[GIVEN RECORDS — start]
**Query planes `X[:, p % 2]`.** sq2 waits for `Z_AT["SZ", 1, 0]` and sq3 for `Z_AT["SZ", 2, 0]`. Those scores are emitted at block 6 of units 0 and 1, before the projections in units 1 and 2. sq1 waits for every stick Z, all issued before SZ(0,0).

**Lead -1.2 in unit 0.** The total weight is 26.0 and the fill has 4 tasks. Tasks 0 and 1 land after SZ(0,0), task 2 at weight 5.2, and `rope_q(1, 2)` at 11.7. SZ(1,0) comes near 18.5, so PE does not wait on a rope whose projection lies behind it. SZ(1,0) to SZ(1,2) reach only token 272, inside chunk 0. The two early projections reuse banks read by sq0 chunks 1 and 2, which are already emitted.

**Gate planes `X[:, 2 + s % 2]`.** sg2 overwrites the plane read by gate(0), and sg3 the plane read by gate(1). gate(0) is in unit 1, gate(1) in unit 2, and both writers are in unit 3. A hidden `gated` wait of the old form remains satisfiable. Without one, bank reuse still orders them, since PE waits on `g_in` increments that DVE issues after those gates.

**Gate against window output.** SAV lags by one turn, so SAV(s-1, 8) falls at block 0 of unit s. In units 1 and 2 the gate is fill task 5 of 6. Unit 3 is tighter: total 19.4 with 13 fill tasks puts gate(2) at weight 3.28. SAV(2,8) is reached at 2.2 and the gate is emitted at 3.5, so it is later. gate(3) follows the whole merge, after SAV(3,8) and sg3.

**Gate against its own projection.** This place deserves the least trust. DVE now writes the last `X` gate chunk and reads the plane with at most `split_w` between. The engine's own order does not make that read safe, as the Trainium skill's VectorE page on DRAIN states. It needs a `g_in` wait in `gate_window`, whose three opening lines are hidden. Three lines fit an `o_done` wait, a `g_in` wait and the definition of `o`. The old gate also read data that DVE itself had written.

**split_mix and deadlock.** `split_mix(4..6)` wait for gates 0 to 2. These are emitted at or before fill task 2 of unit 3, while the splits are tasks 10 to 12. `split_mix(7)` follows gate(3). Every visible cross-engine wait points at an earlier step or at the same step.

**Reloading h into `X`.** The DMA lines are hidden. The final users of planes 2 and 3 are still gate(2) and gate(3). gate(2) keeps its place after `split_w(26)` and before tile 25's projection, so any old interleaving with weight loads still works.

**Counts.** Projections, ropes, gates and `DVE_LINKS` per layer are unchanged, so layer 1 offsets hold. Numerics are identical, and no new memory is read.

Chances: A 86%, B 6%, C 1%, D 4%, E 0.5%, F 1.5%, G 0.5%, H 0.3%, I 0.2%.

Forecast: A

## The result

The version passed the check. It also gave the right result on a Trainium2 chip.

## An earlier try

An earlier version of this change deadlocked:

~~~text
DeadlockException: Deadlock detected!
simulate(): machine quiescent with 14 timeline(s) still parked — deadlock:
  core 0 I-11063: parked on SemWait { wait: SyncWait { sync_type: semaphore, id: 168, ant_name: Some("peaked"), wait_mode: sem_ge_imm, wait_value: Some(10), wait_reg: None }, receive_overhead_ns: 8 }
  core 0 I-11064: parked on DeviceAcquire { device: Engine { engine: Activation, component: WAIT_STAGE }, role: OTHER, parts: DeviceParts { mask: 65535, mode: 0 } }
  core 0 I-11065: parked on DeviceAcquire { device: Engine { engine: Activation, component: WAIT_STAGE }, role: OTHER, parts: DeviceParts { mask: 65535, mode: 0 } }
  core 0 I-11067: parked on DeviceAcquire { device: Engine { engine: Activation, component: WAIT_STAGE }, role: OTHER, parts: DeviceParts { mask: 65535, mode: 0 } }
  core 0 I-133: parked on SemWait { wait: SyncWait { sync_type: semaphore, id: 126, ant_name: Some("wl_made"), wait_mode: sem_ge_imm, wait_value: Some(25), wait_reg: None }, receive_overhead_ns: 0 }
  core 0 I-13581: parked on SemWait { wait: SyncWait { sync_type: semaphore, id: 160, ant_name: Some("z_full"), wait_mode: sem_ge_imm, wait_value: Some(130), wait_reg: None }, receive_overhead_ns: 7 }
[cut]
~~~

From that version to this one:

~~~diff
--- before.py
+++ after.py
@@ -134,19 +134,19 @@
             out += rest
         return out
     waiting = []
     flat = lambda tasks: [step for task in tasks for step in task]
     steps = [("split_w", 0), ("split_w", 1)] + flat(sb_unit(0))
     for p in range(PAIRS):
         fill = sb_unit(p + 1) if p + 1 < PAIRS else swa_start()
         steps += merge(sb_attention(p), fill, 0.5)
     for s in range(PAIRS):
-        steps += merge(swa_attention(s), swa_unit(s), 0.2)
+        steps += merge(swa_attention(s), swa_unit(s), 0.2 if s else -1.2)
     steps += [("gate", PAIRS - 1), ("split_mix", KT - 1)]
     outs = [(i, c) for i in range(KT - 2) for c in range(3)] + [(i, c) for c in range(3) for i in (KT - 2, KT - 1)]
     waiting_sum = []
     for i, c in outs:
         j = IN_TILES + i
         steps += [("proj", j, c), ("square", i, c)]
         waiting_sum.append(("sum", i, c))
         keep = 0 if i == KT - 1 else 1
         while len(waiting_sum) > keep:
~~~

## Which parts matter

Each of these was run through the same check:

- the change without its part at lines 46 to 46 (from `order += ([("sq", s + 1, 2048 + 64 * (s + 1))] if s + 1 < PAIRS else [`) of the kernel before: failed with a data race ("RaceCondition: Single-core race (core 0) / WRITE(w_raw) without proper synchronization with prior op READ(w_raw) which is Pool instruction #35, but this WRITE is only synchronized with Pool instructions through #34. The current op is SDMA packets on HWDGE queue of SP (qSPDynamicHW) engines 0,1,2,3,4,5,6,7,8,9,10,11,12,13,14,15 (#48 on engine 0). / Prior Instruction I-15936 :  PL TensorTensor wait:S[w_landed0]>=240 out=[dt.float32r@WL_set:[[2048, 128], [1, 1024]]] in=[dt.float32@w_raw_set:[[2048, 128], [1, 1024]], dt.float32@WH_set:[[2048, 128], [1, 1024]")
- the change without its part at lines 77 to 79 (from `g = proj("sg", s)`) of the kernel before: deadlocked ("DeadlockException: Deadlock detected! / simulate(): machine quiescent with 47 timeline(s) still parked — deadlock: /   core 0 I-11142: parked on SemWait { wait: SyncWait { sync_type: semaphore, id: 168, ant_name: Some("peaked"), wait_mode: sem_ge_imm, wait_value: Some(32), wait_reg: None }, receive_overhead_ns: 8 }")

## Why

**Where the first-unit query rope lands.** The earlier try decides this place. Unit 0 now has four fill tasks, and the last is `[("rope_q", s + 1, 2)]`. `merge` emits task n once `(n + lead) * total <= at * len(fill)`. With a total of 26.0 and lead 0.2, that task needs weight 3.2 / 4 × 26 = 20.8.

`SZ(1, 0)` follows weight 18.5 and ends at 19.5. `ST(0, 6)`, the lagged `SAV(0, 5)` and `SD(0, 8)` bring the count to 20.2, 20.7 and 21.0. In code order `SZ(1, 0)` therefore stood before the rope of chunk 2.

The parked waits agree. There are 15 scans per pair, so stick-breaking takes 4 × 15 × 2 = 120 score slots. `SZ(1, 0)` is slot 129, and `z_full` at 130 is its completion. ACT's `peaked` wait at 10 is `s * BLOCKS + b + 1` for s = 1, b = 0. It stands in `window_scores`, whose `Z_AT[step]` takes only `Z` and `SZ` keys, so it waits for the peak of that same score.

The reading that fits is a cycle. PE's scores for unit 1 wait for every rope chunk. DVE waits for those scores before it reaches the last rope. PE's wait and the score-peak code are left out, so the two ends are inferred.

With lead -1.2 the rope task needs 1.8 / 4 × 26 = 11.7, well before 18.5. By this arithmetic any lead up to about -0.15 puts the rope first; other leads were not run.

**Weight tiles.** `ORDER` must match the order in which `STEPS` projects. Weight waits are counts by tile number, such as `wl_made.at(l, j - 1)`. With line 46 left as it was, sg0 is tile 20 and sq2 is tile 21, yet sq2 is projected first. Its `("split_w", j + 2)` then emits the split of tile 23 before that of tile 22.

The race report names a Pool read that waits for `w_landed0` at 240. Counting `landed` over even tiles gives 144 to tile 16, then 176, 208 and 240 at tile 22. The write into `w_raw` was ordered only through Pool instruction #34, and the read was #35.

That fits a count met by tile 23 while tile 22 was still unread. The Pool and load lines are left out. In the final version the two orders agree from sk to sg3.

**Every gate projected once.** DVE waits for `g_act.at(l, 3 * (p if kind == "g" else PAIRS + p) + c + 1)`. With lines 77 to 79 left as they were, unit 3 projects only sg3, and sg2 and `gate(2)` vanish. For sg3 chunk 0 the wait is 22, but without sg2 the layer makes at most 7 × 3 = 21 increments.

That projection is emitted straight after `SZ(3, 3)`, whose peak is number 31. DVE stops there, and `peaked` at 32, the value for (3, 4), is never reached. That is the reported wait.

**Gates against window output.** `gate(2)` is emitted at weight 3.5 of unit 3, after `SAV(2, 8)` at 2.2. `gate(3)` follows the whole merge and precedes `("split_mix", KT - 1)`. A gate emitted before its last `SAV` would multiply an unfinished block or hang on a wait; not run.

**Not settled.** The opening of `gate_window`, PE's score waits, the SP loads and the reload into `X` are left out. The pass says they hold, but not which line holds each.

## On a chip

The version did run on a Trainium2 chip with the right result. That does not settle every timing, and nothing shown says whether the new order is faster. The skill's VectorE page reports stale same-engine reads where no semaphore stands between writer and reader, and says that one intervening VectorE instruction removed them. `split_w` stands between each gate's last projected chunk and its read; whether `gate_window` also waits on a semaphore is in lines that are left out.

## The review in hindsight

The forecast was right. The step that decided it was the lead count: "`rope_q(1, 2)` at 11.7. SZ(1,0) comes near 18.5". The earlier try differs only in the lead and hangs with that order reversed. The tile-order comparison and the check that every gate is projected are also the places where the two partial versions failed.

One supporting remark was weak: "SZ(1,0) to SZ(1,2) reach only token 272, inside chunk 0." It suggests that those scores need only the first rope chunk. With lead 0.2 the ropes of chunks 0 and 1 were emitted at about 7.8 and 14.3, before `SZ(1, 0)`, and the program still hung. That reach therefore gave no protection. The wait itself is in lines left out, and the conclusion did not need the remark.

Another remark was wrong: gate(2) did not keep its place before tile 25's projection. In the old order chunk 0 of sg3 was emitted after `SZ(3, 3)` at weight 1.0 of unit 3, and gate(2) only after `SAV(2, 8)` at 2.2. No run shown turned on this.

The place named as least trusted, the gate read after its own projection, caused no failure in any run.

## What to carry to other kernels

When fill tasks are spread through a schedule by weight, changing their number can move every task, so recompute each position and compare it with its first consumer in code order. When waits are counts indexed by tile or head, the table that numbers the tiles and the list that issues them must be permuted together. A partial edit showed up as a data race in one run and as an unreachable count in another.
[GIVEN RECORDS — finish]
[GIVEN RECORDS — start]
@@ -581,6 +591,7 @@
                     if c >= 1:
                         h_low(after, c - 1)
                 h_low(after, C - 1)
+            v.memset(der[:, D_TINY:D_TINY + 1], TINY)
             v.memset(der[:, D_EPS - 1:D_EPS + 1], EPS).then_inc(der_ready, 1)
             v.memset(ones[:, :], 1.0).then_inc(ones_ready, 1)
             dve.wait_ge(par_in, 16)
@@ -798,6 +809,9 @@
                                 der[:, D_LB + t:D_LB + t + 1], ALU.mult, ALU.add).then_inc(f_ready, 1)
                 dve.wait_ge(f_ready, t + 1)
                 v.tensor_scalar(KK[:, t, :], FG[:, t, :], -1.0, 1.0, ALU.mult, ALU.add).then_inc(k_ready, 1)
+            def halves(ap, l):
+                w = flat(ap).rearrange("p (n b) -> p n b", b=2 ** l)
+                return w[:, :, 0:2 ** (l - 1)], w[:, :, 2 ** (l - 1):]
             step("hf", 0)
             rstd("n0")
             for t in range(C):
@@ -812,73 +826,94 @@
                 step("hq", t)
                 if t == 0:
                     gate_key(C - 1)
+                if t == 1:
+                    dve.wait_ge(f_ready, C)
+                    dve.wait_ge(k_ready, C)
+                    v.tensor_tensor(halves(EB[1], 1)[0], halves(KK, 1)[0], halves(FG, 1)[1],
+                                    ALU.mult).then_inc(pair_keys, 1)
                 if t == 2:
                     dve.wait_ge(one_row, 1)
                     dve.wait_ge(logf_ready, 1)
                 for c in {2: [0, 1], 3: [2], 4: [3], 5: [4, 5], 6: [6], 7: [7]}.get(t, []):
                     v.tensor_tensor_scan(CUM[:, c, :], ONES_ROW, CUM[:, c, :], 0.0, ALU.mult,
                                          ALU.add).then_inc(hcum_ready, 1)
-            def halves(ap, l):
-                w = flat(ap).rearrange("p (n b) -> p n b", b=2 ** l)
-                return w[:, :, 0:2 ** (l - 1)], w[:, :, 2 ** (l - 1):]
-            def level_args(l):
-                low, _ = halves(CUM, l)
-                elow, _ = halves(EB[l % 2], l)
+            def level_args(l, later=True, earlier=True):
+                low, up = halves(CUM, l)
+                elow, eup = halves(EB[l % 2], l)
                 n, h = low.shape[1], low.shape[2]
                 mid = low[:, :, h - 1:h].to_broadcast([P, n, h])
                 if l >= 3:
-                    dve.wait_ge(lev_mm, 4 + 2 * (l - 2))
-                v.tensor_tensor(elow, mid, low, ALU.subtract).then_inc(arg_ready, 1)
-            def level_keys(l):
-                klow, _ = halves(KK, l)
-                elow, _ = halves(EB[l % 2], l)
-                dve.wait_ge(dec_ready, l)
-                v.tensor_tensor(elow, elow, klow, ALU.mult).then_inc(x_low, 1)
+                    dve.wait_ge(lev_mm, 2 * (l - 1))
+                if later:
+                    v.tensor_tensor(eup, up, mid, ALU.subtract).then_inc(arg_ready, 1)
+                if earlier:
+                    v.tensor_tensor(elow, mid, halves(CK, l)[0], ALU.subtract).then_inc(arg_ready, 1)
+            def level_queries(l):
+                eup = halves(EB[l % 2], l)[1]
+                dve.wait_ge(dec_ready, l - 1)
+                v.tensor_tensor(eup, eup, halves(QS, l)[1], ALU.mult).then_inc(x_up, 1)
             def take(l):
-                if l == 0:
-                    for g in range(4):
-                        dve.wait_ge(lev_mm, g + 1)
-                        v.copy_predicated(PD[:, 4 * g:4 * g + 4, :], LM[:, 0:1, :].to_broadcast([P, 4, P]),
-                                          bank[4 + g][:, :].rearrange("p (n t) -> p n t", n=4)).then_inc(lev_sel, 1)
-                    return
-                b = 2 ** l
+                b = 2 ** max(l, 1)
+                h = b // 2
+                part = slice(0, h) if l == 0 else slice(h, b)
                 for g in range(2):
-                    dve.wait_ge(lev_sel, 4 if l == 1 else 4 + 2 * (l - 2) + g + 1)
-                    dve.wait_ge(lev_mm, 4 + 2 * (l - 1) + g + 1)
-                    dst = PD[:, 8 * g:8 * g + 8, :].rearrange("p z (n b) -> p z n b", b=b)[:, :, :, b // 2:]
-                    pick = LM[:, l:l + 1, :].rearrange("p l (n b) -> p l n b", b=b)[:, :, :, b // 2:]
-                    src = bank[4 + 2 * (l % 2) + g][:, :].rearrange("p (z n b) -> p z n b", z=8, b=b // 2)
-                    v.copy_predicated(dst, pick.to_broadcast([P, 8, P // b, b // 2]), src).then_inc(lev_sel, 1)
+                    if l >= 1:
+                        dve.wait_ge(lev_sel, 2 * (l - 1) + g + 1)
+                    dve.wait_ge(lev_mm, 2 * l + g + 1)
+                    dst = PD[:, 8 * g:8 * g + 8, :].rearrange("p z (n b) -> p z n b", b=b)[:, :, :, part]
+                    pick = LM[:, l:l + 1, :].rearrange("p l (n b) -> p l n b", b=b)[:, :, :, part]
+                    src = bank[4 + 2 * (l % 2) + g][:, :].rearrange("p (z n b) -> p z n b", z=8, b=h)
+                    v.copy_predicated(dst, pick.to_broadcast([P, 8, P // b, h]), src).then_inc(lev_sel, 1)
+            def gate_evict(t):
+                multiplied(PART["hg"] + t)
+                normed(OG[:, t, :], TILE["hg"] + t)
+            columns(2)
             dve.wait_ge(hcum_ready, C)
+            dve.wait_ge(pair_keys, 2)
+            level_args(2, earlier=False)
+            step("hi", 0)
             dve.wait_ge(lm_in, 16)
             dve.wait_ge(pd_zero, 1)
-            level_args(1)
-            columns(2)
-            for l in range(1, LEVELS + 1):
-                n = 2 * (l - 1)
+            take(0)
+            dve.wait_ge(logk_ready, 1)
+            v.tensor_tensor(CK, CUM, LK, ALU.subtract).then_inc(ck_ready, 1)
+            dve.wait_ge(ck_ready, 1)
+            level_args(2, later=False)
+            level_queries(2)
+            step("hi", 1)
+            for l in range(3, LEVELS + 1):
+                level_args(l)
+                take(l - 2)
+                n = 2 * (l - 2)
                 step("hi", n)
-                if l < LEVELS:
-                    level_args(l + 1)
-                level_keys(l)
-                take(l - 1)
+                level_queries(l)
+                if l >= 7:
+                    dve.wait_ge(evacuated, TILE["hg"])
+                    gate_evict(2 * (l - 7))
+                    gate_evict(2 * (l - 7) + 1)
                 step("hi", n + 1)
[GIVEN RECORDS — finish]
[GIVEN RECORDS — start]
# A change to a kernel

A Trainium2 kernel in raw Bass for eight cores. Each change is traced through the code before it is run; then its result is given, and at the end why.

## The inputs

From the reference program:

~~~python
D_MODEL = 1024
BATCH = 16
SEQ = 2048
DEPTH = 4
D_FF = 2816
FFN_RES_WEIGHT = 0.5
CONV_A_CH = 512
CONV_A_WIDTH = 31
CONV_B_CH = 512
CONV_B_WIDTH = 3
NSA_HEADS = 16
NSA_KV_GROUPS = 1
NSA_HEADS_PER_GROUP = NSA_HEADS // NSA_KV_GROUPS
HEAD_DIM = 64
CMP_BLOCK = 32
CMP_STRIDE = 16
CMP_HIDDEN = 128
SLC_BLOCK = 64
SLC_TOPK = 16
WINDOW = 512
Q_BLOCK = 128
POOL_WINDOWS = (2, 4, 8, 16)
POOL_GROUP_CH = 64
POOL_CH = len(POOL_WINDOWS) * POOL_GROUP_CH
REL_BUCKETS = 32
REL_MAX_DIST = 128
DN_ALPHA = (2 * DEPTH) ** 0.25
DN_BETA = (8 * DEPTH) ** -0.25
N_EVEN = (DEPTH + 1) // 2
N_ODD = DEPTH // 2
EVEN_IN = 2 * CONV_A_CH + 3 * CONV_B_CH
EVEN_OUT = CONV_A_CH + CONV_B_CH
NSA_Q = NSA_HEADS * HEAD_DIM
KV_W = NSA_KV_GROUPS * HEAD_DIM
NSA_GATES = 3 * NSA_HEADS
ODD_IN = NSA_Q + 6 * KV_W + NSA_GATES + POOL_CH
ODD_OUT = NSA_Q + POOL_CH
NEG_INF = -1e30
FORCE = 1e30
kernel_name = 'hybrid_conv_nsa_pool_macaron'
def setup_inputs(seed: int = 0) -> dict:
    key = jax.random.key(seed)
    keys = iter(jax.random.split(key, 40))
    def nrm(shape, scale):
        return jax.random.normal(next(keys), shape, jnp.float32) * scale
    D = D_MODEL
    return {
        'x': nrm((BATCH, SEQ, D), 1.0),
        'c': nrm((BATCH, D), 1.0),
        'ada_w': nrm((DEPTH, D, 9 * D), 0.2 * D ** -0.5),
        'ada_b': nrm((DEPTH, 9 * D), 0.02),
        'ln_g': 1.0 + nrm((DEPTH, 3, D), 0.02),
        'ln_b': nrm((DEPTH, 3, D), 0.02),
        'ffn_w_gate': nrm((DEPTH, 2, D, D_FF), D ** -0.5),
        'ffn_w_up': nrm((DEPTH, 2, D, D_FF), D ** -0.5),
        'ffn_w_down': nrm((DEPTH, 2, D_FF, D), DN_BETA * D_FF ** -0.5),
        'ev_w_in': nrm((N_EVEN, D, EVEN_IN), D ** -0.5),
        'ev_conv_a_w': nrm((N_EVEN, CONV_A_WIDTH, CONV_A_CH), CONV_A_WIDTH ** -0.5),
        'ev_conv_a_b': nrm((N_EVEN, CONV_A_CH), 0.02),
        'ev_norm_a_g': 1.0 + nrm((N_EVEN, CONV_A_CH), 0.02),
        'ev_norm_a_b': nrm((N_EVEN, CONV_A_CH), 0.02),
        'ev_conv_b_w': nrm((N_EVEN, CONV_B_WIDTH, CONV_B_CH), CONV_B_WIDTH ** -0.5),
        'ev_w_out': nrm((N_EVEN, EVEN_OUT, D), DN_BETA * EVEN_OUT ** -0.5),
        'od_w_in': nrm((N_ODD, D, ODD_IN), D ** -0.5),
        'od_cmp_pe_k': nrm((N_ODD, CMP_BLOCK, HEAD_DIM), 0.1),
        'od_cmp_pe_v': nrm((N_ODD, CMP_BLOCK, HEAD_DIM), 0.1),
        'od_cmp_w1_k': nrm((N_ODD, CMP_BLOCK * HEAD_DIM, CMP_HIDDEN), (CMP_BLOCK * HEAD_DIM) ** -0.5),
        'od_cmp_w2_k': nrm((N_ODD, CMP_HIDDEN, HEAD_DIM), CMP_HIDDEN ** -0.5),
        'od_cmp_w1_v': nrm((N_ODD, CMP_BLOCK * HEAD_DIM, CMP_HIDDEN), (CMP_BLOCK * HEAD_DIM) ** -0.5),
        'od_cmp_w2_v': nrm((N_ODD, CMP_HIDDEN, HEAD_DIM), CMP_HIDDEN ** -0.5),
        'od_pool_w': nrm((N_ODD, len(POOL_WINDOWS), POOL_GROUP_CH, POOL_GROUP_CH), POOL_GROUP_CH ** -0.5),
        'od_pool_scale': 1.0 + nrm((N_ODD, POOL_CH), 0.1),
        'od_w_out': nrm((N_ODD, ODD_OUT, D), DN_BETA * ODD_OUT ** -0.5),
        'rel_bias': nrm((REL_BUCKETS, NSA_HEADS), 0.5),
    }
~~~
[GIVEN RECORDS — finish]
TASK BRIEF: The reply should hold only the lines of the listing above starting at the line containing "core 0 I-11065: parked" and ending at the line containing "core 0 I-11067: parked", exactly as written.

ANSWER TO THE PROBLEM:
  core 0 I-11065: parked on DeviceAcquire { device: Engine { engine: Activation, component: WAIT_STAGE }, role: OTHER, parts: DeviceParts { mask: 65535, mode: 0 } }
  core 0 I-11067: parked on DeviceAcquire { device: Engine { engine: Activation, component: WAIT_STAGE }, role: OTHER, parts: DeviceParts { mask: 65535, mode: 0 } }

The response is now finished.